Provided entries
··········

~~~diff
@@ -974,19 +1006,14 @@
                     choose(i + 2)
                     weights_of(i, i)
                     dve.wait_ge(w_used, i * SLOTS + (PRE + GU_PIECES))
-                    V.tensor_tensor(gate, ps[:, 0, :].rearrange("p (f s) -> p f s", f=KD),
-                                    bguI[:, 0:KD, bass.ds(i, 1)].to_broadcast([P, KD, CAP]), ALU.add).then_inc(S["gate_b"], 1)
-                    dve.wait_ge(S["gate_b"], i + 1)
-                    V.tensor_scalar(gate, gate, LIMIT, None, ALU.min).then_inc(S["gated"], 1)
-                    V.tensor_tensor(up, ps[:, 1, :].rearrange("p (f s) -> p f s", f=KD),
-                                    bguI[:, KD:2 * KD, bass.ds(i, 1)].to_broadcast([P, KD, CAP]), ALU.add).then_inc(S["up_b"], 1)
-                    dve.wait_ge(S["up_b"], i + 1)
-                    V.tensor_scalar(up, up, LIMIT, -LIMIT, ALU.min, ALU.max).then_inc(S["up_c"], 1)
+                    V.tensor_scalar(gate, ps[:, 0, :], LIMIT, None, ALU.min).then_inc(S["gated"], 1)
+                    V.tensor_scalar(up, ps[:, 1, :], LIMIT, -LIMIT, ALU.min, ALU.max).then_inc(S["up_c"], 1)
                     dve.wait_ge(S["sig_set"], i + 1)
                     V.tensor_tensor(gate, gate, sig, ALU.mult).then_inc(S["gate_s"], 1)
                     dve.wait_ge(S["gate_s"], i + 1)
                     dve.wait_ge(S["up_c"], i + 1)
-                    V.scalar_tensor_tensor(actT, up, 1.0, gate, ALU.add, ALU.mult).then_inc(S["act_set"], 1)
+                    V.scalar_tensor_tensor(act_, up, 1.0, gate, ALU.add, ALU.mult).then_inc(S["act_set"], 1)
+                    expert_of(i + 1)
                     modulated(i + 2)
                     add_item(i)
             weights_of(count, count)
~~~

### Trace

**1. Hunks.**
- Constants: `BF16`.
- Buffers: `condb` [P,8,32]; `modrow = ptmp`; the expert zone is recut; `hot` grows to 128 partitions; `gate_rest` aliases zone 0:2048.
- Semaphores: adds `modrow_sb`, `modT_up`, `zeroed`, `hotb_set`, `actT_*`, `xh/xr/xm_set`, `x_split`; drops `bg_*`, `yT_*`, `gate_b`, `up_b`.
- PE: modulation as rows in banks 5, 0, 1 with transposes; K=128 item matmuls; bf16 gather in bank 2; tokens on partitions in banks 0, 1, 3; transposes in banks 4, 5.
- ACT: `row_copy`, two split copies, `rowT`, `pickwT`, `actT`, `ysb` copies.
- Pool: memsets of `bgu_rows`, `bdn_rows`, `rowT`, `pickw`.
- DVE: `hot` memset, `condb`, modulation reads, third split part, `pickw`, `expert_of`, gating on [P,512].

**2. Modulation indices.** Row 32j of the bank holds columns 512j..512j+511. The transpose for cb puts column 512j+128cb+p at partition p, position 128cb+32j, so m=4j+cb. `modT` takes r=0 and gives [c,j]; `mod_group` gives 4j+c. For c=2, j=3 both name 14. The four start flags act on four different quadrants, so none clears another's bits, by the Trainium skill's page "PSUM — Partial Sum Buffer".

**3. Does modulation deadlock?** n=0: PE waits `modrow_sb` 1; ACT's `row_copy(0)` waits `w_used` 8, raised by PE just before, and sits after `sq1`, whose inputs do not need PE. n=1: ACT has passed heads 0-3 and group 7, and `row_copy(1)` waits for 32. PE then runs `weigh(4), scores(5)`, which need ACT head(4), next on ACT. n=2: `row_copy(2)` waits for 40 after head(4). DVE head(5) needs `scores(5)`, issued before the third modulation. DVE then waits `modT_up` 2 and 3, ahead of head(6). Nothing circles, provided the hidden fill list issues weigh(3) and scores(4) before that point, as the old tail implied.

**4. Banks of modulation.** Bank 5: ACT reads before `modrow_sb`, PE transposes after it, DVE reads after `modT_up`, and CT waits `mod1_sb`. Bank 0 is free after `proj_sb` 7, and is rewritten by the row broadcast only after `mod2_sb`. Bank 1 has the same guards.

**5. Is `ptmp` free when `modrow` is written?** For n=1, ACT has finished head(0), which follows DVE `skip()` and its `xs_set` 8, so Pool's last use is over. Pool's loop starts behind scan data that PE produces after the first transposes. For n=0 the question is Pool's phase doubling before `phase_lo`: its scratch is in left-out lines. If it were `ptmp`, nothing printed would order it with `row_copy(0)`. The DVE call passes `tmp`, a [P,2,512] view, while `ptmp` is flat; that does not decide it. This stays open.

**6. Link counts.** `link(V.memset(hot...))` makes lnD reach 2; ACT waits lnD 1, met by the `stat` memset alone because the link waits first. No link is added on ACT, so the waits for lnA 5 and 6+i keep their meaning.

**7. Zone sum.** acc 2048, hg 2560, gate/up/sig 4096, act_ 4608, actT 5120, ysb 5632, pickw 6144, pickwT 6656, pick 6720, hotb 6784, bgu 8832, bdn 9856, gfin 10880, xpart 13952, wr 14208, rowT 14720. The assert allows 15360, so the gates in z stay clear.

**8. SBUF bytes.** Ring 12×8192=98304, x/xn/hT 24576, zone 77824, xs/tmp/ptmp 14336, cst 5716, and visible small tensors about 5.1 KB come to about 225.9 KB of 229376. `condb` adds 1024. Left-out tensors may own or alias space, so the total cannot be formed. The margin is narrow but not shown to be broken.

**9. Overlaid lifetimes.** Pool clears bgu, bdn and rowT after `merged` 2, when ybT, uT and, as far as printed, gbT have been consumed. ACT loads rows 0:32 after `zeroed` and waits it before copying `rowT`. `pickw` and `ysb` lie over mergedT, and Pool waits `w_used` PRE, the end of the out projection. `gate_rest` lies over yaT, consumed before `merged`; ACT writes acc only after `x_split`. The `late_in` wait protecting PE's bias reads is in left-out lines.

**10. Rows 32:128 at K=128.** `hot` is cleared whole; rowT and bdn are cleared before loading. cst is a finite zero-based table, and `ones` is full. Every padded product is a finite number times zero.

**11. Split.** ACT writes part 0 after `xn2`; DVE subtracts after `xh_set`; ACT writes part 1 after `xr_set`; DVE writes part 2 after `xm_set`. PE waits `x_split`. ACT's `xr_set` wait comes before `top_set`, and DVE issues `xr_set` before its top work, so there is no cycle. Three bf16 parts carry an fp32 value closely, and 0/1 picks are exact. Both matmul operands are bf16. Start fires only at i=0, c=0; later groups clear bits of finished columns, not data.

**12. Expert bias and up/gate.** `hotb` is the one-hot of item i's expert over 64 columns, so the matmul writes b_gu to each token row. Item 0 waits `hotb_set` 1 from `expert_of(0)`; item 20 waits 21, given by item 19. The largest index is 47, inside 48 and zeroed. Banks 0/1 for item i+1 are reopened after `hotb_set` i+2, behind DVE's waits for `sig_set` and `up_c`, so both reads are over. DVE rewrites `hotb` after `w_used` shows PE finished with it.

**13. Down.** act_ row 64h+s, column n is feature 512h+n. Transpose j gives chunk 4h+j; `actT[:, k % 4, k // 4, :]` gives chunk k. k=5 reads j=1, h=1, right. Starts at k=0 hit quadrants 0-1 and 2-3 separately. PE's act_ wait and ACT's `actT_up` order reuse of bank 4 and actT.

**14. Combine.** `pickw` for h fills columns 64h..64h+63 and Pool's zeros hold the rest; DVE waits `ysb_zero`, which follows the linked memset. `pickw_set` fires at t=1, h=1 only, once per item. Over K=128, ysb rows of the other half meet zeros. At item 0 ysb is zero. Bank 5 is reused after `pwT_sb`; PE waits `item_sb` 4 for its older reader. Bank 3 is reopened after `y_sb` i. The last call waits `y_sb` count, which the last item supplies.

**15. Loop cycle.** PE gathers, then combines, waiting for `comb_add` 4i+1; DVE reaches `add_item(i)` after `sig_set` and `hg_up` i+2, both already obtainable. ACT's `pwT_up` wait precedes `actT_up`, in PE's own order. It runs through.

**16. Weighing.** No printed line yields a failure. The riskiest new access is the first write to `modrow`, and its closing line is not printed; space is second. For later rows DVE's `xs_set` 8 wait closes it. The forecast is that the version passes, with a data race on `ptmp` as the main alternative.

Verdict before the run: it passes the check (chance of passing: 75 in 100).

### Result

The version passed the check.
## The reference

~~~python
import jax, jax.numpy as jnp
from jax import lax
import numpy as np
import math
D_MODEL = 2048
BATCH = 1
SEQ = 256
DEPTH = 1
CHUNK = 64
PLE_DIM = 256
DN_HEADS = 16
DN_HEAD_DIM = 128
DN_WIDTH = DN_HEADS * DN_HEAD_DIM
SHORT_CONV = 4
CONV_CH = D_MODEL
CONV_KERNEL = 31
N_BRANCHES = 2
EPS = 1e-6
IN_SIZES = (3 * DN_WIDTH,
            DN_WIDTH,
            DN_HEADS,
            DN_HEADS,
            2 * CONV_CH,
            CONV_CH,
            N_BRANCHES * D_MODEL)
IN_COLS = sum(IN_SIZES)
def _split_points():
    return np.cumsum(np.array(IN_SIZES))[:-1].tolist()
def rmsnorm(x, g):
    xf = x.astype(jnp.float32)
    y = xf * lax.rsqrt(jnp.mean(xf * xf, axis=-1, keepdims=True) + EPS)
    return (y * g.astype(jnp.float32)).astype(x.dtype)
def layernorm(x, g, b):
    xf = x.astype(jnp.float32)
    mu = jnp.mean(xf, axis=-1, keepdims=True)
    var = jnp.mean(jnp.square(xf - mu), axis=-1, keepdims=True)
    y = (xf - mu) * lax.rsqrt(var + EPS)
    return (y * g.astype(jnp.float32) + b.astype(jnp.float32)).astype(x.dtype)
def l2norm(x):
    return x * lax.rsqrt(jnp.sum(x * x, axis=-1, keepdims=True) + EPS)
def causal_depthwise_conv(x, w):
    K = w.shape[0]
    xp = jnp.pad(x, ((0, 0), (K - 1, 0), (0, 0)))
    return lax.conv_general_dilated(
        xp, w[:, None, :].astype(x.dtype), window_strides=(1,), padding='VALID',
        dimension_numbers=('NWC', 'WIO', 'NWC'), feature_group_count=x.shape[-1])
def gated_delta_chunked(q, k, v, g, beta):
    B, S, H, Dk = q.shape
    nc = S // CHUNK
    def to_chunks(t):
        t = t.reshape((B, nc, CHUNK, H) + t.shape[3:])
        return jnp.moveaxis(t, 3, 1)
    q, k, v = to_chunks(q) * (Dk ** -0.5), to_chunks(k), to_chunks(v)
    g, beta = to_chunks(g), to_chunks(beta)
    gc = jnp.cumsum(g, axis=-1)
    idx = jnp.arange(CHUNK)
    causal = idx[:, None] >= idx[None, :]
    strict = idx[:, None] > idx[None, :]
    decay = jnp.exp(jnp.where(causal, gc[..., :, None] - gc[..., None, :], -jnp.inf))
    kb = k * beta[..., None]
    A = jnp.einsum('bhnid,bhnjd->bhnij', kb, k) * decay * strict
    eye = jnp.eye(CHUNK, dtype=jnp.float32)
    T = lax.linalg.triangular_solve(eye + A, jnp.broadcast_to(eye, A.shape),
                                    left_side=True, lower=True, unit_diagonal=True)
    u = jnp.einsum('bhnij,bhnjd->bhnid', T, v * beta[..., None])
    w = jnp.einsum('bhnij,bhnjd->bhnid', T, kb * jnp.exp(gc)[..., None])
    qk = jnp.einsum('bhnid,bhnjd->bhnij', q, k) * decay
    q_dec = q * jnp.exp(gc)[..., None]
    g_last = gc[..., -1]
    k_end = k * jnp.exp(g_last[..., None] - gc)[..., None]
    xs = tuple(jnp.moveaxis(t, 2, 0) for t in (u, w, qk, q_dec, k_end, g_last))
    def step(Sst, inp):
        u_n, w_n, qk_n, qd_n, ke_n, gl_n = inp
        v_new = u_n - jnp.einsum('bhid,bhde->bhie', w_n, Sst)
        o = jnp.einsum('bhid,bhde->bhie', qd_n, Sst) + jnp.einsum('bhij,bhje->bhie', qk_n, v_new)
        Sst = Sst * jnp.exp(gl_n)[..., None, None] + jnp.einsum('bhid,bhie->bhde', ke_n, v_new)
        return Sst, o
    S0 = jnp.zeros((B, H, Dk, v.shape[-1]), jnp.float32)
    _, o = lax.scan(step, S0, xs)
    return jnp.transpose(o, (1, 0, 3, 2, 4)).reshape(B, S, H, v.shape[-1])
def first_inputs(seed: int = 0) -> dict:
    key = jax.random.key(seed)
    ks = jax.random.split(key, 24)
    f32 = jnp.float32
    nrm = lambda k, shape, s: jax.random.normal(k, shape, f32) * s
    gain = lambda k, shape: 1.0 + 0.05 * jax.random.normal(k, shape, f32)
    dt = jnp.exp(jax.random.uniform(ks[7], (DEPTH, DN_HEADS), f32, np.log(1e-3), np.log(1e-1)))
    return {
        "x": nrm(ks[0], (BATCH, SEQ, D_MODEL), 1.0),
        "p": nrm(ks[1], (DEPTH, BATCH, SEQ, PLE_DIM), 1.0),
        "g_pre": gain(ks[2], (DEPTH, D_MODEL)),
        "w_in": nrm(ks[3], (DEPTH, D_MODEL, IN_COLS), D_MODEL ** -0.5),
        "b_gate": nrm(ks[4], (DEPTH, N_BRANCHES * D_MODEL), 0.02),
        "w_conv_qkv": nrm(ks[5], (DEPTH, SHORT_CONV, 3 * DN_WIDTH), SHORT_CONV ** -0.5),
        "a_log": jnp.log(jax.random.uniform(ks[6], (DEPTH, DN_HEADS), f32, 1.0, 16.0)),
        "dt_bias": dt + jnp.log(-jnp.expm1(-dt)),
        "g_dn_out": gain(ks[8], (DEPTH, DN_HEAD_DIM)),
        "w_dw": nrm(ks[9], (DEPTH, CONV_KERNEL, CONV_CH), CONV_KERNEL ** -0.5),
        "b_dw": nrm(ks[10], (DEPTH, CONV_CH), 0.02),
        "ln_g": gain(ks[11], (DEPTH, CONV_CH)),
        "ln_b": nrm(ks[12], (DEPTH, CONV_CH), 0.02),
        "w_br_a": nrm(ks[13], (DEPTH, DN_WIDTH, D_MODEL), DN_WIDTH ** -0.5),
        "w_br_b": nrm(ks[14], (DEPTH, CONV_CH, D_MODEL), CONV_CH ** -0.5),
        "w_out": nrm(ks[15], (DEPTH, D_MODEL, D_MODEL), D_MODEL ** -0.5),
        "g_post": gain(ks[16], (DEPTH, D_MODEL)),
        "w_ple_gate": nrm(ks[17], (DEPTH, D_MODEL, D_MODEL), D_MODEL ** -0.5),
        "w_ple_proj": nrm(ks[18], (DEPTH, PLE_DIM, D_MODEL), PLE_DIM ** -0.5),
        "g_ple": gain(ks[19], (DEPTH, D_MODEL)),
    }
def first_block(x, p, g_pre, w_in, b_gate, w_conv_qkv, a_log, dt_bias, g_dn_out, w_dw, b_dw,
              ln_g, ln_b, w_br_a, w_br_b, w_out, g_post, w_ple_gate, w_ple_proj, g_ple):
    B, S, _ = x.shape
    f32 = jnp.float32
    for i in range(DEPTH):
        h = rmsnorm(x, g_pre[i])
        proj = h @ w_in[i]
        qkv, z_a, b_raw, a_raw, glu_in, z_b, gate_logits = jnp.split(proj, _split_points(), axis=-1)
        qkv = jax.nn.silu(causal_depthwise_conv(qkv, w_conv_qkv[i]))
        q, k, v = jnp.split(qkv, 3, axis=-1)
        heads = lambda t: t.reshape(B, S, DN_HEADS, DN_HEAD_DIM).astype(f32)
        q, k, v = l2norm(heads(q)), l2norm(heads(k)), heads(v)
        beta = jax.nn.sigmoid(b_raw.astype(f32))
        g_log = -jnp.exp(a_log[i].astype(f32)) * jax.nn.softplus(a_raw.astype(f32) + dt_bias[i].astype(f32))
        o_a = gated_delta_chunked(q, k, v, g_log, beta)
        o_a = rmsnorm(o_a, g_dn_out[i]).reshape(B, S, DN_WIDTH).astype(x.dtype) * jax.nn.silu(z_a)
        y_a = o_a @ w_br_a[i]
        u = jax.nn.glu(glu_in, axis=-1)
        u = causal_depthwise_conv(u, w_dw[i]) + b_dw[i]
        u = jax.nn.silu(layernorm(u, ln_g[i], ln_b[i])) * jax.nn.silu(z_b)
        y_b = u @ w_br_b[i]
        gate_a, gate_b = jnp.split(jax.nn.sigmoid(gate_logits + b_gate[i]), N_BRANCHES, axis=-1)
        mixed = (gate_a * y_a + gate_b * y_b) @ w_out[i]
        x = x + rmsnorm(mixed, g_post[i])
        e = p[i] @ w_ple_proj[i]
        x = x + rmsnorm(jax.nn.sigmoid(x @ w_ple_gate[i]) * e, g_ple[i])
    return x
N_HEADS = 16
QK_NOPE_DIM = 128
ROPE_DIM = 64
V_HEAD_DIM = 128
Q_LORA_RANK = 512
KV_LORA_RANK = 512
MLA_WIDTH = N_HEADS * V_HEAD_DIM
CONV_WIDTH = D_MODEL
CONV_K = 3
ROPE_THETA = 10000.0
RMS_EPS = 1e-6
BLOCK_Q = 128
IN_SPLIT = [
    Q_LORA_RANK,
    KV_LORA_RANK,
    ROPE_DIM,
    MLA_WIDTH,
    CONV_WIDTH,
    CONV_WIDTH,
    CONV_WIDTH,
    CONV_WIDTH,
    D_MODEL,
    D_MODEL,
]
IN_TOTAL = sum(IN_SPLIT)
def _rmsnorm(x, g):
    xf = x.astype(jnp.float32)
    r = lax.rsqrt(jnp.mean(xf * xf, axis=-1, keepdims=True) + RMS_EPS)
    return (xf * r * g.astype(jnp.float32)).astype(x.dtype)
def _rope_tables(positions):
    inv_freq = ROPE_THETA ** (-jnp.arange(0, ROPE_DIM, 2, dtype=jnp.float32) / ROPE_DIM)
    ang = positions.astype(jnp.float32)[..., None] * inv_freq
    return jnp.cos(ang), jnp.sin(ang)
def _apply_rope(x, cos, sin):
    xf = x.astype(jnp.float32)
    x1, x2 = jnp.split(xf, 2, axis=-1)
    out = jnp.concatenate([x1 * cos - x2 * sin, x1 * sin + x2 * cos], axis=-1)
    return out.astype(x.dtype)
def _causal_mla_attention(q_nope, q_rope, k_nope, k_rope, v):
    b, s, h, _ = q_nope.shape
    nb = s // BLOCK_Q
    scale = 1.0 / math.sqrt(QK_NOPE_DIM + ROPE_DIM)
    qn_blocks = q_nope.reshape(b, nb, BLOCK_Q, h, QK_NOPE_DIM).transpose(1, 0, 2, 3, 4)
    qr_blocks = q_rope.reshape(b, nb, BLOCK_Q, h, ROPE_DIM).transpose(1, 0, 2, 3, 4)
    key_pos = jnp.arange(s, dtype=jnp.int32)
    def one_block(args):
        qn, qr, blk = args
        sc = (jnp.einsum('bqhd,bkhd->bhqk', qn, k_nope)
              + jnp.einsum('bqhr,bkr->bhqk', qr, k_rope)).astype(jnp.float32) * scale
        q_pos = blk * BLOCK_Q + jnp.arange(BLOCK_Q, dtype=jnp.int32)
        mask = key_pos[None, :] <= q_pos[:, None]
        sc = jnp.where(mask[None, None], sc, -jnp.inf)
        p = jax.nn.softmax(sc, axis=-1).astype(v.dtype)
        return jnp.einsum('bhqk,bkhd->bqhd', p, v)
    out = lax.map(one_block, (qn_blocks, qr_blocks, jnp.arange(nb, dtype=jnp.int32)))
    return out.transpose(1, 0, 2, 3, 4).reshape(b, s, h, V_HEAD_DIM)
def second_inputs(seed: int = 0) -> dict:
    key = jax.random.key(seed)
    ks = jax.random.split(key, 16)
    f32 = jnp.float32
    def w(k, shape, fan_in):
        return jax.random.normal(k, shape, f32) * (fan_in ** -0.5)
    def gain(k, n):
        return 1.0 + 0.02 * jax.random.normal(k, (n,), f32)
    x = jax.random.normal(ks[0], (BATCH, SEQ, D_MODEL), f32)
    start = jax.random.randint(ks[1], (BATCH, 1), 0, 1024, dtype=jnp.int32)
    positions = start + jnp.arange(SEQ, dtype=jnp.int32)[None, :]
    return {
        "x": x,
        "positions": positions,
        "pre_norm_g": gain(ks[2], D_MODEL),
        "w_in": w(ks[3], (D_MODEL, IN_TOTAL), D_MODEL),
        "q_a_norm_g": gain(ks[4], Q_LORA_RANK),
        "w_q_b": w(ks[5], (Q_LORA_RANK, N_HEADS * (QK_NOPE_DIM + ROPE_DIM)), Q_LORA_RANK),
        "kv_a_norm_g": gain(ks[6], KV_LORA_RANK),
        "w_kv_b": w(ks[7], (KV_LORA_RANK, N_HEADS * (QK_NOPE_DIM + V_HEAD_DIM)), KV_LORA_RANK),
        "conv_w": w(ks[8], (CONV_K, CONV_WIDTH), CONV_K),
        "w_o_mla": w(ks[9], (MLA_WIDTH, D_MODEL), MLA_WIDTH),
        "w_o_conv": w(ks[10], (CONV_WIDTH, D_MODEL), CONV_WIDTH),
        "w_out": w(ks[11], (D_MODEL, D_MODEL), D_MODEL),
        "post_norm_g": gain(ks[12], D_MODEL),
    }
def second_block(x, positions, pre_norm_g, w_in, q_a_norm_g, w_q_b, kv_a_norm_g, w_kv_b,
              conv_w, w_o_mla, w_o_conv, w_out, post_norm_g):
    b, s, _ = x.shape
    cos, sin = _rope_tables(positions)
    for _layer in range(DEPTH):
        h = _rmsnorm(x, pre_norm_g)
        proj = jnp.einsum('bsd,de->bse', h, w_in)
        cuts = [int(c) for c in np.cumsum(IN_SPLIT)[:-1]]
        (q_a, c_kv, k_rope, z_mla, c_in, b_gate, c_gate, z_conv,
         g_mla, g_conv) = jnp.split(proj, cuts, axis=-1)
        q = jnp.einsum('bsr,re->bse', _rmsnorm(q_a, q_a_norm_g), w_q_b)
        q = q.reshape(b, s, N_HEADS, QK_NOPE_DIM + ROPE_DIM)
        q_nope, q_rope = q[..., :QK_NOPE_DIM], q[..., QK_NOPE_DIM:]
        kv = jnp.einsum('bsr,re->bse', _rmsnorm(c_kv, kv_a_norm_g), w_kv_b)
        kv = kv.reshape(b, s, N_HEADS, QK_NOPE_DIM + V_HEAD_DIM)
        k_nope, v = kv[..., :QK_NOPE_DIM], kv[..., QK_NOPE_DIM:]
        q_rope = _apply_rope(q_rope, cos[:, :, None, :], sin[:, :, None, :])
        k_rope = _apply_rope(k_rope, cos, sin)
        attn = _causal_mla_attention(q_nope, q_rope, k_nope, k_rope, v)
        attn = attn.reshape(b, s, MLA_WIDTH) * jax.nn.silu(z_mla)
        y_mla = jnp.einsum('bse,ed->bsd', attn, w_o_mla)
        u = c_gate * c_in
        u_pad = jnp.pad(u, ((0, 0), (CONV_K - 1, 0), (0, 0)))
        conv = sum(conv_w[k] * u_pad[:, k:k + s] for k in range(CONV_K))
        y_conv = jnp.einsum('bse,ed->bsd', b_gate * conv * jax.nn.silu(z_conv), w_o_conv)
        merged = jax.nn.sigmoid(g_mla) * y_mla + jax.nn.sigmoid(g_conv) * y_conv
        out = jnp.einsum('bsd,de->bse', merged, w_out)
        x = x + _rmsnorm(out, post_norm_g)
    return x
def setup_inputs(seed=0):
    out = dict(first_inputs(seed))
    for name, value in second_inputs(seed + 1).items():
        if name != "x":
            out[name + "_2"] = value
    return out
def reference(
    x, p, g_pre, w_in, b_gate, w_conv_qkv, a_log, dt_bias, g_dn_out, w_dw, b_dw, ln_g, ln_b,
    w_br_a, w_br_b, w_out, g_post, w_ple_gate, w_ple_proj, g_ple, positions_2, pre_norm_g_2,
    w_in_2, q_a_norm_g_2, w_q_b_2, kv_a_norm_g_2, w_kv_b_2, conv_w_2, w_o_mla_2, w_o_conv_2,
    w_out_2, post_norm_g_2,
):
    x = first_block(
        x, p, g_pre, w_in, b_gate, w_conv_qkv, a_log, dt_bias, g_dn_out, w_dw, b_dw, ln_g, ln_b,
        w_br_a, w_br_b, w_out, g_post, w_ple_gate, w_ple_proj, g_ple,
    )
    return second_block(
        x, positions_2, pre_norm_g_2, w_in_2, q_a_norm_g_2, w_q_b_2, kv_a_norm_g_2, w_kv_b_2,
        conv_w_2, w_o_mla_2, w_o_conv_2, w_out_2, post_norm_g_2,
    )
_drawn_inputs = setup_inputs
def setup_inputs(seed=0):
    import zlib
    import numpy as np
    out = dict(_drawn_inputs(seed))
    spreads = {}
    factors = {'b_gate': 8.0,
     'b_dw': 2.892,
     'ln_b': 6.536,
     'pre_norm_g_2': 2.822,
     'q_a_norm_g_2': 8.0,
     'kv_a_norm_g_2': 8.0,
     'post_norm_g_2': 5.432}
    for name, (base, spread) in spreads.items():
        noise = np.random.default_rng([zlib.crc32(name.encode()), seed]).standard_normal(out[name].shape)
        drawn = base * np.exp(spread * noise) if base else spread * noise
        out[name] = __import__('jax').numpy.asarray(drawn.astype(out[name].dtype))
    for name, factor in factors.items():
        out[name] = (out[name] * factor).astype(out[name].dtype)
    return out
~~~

··········

What to produce
What are the lines, exactly as written above, from the line with "columns, not data." to the line with "last item supplies.", both included? Output only those.

Task result
**11. Split.** ACT writes part 0 after `xn2`; DVE subtracts after `xh_set`; ACT writes part 1 after `xr_set`; DVE writes part 2 after `xm_set`. PE waits `x_split`. ACT's `xr_set` wait comes before `top_set`, and DVE issues `xr_set` before its top work, so there is no cycle. Three bf16 parts carry an fp32 value closely, and 0/1 picks are exact. Both matmul operands are bf16. Start fires only at i=0, c=0; later groups clear bits of finished columns, not data.

**12. Expert bias and up/gate.** `hotb` is the one-hot of item i's expert over 64 columns, so the matmul writes b_gu to each token row. Item 0 waits `hotb_set` 1 from `expert_of(0)`; item 20 waits 21, given by item 19. The largest index is 47, inside 48 and zeroed. Banks 0/1 for item i+1 are reopened after `hotb_set` i+2, behind DVE's waits for `sig_set` and `up_c`, so both reads are over. DVE rewrites `hotb` after `w_used` shows PE finished with it.

**13. Down.** act_ row 64h+s, column n is feature 512h+n. Transpose j gives chunk 4h+j; `actT[:, k % 4, k // 4, :]` gives chunk k. k=5 reads j=1, h=1, right. Starts at k=0 hit quadrants 0-1 and 2-3 separately. PE's act_ wait and ACT's `actT_up` order reuse of bank 4 and actT.

**14. Combine.** `pickw` for h fills columns 64h..64h+63 and Pool's zeros hold the rest; DVE waits `ysb_zero`, which follows the linked memset. `pickw_set` fires at t=1, h=1 only, once per item. Over K=128, ysb rows of the other half meet zeros. At item 0 ysb is zero. Bank 5 is reused after `pwT_sb`; PE waits `item_sb` 4 for its older reader. Bank 3 is reopened after `y_sb` i. The last call waits `y_sb` count, which the last item supplies.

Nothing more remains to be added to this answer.